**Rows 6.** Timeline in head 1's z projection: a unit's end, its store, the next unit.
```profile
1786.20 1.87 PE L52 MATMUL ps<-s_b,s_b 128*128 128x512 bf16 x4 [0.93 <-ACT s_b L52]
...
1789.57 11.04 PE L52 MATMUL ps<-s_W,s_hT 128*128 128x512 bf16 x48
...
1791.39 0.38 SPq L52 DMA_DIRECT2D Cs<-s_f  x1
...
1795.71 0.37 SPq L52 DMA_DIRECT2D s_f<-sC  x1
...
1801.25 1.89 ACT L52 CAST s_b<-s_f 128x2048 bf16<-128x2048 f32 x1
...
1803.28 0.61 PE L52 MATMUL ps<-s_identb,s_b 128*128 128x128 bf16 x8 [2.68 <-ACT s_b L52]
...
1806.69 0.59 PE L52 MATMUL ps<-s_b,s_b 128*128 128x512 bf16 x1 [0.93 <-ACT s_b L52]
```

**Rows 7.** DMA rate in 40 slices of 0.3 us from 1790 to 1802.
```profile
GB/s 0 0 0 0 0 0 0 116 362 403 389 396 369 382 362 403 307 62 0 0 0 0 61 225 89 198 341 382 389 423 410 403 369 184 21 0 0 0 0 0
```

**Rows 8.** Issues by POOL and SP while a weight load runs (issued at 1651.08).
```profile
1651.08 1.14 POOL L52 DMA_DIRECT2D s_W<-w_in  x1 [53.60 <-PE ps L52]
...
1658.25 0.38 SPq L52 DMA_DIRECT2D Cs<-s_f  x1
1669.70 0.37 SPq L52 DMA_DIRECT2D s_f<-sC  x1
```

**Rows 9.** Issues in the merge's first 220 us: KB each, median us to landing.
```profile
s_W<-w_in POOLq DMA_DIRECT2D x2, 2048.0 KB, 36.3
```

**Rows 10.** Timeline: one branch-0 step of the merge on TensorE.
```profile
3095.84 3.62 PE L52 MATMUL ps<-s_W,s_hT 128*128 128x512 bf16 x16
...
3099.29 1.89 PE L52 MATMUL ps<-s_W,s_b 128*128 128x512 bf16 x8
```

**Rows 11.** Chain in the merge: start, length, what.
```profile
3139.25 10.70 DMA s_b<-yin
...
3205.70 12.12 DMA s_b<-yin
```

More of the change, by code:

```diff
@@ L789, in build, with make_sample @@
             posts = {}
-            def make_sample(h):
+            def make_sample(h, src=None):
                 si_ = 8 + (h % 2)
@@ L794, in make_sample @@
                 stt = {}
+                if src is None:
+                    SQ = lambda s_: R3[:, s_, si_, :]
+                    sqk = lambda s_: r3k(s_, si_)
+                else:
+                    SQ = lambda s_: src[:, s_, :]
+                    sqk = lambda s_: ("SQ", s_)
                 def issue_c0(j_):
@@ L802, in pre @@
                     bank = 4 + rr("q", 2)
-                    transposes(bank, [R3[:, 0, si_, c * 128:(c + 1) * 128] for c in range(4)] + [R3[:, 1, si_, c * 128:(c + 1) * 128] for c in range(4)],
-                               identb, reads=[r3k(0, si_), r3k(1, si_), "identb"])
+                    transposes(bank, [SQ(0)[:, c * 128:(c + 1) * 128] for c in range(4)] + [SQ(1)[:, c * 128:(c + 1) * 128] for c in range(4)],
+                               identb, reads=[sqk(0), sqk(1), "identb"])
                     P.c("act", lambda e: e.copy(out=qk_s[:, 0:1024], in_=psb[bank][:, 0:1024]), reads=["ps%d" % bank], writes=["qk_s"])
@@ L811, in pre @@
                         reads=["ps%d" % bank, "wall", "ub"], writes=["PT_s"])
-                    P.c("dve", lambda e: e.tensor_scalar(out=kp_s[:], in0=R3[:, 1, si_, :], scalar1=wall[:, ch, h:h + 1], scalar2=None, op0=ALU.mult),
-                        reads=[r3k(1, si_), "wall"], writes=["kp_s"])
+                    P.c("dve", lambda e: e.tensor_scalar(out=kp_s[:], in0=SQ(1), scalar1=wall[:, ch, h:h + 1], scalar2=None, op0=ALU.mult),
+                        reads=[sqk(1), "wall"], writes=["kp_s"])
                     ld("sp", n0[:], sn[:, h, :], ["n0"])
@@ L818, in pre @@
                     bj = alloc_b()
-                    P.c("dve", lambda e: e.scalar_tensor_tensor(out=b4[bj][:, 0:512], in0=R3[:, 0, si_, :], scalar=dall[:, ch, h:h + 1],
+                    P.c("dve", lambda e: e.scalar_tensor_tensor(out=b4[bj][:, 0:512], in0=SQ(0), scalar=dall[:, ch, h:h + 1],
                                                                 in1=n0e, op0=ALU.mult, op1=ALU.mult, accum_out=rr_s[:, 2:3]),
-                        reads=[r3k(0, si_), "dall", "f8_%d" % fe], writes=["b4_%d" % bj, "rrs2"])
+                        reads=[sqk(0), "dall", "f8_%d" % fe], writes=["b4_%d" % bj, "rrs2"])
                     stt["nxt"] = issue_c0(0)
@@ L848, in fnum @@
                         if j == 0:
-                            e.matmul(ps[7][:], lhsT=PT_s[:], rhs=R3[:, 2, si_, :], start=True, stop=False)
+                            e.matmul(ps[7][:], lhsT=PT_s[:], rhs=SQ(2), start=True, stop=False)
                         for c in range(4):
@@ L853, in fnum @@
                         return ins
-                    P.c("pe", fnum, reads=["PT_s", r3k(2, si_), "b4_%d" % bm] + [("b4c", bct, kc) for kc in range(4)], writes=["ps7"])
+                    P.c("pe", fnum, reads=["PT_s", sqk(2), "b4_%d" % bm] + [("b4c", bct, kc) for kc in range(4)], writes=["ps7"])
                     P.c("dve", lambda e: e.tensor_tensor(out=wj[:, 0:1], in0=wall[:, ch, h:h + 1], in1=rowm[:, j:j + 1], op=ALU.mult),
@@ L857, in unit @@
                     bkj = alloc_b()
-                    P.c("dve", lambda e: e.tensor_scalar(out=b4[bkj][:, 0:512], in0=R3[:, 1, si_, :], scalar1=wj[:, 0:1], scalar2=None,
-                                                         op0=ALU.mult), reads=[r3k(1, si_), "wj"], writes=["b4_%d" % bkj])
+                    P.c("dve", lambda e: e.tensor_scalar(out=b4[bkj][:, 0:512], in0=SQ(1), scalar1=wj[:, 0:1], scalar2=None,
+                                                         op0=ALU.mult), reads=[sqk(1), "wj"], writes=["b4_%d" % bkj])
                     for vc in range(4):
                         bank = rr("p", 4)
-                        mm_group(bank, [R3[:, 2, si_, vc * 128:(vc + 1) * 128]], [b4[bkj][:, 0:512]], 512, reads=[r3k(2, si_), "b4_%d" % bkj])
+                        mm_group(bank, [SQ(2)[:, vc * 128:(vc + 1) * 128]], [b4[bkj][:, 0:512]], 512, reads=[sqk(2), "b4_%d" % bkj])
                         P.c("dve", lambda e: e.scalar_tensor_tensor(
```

• • • • •

The task » Using the entries, state how many of their lines hold "transposes"; give the number and no more.

Problem solution » 2